> [Aim of the task] In which lines of the data does the string "kernels" appear? Copy every one.

Stored data entries
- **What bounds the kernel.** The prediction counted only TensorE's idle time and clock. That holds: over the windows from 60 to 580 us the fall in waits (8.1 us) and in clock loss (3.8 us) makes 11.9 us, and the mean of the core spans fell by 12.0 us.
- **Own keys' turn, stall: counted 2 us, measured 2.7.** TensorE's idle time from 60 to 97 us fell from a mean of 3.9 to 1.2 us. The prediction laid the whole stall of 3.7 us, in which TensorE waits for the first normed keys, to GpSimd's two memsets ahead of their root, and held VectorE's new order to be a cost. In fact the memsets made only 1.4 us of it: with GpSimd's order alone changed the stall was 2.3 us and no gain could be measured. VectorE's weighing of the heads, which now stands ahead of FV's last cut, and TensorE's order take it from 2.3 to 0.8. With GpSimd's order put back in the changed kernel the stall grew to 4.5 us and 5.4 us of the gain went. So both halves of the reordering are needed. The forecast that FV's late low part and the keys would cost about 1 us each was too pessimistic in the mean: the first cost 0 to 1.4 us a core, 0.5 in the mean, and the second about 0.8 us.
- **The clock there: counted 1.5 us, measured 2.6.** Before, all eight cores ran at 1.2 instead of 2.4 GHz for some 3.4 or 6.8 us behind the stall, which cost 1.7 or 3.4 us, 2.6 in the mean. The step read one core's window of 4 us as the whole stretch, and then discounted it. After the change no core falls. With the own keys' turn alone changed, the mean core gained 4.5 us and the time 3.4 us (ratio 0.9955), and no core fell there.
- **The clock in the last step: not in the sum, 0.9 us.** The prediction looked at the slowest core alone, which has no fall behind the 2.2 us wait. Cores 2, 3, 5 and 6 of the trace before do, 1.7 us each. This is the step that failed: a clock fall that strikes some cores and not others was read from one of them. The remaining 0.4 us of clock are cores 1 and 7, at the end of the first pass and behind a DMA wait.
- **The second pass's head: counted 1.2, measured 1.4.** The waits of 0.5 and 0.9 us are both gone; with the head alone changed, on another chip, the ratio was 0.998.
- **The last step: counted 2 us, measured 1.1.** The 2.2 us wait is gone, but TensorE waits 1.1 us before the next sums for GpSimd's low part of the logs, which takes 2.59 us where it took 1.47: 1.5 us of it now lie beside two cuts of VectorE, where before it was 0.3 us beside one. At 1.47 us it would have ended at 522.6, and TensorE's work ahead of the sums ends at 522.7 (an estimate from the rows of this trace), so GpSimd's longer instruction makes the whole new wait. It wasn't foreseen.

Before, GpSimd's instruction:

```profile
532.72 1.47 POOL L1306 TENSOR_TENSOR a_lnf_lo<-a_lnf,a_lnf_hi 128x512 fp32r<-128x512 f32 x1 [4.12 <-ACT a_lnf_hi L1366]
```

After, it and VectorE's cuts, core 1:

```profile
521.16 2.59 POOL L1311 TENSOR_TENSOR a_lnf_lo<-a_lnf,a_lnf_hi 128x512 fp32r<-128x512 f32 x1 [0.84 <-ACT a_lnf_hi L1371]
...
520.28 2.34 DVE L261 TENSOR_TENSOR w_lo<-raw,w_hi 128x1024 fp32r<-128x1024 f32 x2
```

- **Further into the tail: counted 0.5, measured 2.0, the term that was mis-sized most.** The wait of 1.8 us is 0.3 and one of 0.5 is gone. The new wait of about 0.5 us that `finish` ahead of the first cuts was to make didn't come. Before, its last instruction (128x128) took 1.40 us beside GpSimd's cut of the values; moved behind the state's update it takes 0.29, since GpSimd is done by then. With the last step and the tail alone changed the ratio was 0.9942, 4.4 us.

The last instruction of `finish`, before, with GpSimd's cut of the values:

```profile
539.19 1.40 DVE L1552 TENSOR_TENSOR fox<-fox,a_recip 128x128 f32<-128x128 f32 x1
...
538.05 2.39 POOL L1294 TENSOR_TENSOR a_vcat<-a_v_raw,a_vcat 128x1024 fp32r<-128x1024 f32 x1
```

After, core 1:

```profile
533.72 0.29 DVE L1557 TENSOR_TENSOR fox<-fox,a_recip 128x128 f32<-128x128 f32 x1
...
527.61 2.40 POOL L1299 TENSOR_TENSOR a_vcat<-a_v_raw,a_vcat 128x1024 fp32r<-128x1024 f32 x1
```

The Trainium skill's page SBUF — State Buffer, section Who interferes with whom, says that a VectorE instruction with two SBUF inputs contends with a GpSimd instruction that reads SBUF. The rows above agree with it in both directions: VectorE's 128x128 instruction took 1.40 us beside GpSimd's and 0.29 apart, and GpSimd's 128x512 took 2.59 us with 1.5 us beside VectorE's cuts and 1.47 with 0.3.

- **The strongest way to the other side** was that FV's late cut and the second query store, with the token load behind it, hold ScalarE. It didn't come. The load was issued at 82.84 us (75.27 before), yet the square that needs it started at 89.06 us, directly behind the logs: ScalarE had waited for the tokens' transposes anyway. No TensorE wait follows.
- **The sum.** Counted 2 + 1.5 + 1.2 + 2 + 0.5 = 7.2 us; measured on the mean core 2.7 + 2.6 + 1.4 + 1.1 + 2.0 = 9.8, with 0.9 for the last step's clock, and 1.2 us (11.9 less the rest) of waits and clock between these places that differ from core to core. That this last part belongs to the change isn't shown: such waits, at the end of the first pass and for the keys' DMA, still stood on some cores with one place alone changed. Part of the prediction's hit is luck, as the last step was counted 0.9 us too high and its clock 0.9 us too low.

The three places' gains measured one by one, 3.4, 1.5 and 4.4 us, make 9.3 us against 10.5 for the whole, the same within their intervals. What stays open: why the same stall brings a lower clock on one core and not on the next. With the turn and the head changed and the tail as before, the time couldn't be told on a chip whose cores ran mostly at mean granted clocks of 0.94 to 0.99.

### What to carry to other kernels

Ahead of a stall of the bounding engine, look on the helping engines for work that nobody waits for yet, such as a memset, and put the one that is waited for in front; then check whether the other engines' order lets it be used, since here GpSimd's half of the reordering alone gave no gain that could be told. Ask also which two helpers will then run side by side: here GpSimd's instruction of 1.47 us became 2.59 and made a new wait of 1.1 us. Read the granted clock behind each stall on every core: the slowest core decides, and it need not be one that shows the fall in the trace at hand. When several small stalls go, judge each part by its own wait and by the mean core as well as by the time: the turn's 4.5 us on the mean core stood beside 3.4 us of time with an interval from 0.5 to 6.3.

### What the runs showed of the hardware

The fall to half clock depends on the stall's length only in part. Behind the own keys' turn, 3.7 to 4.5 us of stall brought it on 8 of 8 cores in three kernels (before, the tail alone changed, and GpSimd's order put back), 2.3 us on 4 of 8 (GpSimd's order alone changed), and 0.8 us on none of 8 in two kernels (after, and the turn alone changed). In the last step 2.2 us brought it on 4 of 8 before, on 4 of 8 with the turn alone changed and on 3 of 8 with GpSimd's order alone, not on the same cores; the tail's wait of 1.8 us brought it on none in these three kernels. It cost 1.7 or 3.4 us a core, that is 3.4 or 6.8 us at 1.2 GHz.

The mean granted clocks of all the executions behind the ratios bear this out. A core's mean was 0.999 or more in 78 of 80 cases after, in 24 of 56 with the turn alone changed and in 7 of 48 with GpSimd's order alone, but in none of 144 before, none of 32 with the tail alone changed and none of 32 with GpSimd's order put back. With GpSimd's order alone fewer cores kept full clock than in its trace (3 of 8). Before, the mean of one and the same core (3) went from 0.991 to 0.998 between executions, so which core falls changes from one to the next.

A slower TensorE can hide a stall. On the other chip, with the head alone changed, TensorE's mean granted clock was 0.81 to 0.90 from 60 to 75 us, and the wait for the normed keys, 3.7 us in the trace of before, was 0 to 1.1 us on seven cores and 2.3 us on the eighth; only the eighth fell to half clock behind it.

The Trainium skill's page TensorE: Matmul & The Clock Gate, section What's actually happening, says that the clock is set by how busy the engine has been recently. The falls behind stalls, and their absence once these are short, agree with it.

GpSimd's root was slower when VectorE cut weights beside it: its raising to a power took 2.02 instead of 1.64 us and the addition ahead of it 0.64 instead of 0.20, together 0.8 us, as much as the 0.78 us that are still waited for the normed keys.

* * *

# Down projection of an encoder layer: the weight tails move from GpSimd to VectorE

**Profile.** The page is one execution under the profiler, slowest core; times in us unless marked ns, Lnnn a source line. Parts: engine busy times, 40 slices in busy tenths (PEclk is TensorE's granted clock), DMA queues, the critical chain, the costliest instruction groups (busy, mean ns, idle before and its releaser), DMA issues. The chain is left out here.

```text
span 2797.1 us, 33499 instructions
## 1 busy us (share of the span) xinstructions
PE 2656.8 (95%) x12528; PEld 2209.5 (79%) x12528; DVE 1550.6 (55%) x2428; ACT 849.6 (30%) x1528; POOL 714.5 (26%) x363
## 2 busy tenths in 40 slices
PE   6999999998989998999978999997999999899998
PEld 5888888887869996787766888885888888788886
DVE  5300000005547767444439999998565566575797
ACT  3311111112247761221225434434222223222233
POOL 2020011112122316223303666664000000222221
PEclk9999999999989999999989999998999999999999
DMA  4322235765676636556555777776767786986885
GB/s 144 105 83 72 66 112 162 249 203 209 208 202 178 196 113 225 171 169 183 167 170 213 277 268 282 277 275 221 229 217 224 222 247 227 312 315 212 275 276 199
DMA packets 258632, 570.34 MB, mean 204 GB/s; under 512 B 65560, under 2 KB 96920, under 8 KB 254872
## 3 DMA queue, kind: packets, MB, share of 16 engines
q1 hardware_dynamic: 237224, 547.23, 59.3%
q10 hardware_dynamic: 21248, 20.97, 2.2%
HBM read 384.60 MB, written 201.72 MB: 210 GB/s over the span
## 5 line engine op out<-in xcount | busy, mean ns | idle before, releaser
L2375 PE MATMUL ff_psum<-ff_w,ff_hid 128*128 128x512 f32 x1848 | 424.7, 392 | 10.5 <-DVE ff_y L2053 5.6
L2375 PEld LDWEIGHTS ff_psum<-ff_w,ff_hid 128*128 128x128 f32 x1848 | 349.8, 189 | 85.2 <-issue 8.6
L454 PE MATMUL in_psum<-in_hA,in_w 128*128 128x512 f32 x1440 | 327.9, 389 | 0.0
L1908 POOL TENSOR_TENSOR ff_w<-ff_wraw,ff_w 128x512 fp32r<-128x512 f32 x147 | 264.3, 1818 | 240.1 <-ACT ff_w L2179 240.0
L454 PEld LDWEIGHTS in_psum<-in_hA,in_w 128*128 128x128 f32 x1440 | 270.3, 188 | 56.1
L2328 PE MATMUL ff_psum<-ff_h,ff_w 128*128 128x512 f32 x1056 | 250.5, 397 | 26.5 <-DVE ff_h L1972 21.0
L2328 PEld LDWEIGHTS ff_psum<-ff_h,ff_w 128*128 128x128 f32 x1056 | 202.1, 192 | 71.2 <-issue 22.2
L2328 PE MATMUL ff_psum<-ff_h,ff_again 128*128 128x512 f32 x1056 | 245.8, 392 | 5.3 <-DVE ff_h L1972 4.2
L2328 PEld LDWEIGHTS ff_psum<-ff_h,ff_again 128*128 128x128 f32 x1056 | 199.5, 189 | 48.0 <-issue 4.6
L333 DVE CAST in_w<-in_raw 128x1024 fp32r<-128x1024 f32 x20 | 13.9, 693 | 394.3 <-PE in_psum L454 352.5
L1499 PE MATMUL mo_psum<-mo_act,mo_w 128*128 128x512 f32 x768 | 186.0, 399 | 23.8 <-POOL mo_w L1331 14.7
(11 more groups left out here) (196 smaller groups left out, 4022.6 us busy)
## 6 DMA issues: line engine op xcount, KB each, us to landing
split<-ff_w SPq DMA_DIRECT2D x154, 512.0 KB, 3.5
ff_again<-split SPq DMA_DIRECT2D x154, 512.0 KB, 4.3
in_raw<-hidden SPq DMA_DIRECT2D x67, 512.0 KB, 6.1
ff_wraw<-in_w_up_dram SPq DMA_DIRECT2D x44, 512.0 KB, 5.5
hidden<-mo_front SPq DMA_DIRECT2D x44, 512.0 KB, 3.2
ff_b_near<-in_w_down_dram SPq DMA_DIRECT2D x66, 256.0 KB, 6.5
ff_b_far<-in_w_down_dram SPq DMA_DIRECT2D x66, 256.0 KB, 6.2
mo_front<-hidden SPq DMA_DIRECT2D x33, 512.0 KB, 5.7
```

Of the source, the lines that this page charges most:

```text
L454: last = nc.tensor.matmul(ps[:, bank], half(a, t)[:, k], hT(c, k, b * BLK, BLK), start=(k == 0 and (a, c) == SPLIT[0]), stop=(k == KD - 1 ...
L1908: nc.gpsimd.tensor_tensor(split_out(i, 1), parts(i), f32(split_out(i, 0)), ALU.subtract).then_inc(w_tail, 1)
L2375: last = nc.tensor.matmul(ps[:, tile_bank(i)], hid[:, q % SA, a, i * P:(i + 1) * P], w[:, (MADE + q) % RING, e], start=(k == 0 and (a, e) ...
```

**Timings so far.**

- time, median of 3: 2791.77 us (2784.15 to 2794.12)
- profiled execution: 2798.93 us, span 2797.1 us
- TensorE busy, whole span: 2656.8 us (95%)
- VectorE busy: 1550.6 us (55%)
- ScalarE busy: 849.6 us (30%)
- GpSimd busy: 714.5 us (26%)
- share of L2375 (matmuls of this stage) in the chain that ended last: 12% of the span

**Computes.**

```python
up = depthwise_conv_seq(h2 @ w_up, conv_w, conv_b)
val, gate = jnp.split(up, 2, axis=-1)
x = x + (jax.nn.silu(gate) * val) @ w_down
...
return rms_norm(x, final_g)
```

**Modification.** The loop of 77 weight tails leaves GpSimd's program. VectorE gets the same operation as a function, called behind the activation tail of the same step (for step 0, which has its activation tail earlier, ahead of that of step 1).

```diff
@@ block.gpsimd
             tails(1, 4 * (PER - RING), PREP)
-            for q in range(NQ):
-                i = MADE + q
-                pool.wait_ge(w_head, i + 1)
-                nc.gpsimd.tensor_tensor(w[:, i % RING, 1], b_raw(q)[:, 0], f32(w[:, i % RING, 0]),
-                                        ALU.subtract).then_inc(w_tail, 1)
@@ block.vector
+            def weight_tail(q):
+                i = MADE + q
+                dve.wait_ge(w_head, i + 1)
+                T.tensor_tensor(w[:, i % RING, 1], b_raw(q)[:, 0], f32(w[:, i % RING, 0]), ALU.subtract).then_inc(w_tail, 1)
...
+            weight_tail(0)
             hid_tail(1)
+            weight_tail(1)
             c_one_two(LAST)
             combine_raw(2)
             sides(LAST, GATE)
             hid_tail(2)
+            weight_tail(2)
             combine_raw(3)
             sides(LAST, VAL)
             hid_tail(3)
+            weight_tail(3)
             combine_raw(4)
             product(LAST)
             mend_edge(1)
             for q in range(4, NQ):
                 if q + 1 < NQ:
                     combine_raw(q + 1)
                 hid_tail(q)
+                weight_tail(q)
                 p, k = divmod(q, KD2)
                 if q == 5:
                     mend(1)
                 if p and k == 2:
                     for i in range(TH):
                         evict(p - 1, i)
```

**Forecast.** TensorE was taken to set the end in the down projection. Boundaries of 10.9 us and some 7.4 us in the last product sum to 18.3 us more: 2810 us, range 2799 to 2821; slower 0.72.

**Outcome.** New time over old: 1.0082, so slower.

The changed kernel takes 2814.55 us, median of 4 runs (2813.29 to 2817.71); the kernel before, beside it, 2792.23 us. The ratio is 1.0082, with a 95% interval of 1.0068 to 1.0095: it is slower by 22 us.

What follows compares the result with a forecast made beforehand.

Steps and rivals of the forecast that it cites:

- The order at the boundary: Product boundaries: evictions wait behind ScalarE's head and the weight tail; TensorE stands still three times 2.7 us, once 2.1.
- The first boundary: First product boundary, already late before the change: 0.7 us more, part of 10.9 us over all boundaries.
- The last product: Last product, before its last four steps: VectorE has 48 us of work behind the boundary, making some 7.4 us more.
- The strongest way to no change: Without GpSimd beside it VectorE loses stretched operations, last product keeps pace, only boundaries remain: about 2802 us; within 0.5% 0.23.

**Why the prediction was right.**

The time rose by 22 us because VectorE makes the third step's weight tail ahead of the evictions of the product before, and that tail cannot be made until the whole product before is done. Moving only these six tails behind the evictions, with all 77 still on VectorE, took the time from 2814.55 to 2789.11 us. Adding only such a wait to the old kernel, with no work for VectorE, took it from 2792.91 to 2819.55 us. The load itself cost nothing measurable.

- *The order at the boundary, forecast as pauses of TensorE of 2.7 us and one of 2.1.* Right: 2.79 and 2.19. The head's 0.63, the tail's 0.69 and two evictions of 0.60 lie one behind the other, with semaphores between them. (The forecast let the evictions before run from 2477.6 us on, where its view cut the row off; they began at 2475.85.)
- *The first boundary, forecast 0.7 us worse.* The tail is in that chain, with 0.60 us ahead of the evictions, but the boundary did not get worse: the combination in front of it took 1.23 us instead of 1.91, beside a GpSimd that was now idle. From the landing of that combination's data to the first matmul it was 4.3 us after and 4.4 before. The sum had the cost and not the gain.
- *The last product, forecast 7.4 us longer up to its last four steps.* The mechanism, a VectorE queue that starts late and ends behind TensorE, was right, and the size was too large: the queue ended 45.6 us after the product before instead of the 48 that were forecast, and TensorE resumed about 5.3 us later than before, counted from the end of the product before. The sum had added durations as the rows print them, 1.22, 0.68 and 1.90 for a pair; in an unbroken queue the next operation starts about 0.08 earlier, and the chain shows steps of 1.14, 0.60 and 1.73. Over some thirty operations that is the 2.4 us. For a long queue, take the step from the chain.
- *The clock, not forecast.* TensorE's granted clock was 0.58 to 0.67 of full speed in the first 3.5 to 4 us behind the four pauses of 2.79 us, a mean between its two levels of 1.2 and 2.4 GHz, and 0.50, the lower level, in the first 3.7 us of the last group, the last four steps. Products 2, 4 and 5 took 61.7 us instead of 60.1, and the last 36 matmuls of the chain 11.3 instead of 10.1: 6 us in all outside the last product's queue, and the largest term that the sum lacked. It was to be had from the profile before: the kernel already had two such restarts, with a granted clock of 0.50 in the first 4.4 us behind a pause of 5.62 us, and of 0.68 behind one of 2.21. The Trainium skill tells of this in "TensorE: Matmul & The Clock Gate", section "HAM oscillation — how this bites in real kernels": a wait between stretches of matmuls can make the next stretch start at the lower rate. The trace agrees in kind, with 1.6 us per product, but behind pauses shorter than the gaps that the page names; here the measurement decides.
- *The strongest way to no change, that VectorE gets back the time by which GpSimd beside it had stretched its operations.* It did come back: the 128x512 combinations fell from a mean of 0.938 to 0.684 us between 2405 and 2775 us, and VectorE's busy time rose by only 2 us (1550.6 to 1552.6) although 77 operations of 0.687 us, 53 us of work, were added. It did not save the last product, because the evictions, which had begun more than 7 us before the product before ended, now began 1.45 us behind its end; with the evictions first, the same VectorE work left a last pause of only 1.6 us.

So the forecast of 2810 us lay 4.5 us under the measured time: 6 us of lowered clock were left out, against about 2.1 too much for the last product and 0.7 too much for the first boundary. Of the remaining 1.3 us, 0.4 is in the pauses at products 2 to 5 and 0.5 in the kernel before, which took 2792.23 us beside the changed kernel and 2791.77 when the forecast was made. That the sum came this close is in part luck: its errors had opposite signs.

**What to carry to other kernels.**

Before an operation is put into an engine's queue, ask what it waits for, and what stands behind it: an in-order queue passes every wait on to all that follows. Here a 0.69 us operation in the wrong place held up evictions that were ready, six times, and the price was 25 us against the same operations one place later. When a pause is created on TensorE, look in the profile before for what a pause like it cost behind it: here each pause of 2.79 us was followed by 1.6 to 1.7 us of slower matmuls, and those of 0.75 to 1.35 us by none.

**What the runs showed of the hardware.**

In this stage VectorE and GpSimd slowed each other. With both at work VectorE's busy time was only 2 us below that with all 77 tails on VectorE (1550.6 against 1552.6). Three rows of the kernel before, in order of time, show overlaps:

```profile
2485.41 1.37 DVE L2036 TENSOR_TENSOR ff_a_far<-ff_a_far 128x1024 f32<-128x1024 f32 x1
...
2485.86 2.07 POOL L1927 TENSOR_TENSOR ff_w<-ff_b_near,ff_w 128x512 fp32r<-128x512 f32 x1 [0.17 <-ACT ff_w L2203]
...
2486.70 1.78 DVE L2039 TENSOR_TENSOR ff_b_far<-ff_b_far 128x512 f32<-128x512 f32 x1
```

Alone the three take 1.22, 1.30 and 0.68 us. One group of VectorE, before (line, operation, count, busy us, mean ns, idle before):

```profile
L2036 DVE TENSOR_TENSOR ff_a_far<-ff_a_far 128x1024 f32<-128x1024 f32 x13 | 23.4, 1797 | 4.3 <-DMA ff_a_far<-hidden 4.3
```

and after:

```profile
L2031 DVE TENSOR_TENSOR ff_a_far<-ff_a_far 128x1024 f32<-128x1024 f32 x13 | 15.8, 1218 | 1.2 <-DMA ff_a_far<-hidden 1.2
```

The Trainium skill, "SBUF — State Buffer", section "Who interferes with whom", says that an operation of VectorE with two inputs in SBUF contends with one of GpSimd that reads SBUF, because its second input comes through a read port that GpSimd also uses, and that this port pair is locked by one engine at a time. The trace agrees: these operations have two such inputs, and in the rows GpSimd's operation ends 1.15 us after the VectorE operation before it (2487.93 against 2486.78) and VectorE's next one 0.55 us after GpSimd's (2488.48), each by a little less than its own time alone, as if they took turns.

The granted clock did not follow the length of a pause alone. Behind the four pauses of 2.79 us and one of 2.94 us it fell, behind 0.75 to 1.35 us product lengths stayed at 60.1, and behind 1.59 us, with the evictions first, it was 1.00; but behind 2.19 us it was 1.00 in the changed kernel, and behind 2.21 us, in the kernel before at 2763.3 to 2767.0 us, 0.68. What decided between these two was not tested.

--

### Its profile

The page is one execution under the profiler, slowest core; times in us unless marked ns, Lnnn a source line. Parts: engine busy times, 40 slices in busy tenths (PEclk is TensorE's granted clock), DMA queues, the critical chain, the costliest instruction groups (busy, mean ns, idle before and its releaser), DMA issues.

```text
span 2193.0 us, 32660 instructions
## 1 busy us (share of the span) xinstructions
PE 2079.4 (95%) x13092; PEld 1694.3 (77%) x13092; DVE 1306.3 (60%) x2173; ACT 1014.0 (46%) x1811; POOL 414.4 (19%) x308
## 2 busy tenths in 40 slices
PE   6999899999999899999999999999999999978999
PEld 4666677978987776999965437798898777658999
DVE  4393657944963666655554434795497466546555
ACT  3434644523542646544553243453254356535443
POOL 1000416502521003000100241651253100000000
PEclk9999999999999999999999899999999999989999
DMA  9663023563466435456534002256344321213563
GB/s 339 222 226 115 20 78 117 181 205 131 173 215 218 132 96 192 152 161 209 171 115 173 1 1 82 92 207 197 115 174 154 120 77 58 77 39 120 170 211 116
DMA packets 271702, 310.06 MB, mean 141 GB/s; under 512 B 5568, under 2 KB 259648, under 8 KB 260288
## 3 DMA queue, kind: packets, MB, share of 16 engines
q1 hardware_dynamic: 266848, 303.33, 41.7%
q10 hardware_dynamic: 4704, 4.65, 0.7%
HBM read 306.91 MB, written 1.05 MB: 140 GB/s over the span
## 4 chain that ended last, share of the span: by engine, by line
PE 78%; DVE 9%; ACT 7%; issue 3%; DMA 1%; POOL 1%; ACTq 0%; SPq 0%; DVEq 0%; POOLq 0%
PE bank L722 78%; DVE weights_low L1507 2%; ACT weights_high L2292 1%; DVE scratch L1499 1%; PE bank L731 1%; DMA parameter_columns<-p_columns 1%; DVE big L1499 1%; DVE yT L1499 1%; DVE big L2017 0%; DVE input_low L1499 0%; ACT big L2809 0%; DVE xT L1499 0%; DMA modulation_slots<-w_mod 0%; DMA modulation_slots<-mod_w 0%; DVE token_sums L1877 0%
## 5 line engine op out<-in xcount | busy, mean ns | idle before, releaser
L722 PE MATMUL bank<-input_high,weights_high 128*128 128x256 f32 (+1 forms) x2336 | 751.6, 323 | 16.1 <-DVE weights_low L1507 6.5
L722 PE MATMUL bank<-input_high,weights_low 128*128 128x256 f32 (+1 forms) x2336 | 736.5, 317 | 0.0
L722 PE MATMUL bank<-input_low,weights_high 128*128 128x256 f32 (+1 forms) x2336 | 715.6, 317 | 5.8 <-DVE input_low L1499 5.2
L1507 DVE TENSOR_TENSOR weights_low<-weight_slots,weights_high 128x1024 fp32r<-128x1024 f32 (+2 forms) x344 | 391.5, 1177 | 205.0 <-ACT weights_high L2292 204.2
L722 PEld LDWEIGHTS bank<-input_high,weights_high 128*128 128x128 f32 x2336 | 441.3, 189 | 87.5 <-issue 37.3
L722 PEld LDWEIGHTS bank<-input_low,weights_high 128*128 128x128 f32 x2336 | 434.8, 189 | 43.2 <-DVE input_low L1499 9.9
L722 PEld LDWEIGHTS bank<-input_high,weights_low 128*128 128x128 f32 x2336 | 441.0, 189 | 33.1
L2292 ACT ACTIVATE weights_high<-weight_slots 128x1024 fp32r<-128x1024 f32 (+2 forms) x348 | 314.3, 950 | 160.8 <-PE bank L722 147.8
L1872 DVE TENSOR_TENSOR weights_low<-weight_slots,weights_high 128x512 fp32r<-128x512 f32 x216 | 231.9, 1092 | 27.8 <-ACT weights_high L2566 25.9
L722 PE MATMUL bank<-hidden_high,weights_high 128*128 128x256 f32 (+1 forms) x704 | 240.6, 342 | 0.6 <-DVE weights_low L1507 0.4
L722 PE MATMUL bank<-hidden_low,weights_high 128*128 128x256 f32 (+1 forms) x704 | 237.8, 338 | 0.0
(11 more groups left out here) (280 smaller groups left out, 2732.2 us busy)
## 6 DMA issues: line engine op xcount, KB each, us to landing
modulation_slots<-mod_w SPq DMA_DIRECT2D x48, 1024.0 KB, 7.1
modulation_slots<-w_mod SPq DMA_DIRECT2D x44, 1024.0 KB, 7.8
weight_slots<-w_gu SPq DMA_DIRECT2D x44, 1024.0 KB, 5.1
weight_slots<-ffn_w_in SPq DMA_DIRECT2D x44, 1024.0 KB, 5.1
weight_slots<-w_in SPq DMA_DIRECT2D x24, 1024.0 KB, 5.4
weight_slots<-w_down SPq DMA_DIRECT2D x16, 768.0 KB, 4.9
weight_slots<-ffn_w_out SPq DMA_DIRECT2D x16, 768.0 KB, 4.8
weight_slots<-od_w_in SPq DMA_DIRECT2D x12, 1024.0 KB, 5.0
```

> [Solution]
### What to carry to other kernels
The fall to half clock depends on the stall's length only in part. Behind the own keys' turn, 3.7 to 4.5 us of stall brought it on 8 of 8 cores in three kernels (before, the tail alone changed, and GpSimd's order put back), 2.3 us on 4 of 8 (GpSimd's order alone changed), and 0.8 us on none of 8 in two kernels (after, and the turn alone changed). In the last step 2.2 us brought it on 4 of 8 before, on 4 of 8 with the turn alone changed and on 3 of 8 with GpSimd's order alone, not on the same cores; the tail's wait of 1.8 us brought it on none in these three kernels. It cost 1.7 or 3.4 us a core, that is 3.4 or 6.8 us at 1.2 GHz.
- *The clock, not forecast.* TensorE's granted clock was 0.58 to 0.67 of full speed in the first 3.5 to 4 us behind the four pauses of 2.79 us, a mean between its two levels of 1.2 and 2.4 GHz, and 0.50, the lower level, in the first 3.7 us of the last group, the last four steps. Products 2, 4 and 5 took 61.7 us instead of 60.1, and the last 36 matmuls of the chain 11.3 instead of 10.1: 6 us in all outside the last product's queue, and the largest term that the sum lacked. It was to be had from the profile before: the kernel already had two such restarts, with a granted clock of 0.50 in the first 4.4 us behind a pause of 5.62 us, and of 0.68 behind one of 2.21. The Trainium skill tells of this in "TensorE: Matmul & The Clock Gate", section "HAM oscillation — how this bites in real kernels": a wait between stretches of matmuls can make the next stretch start at the lower rate. The trace agrees in kind, with 1.6 us per product, but behind pauses shorter than the gaps that the page names; here the measurement decides.
**What to carry to other kernels.**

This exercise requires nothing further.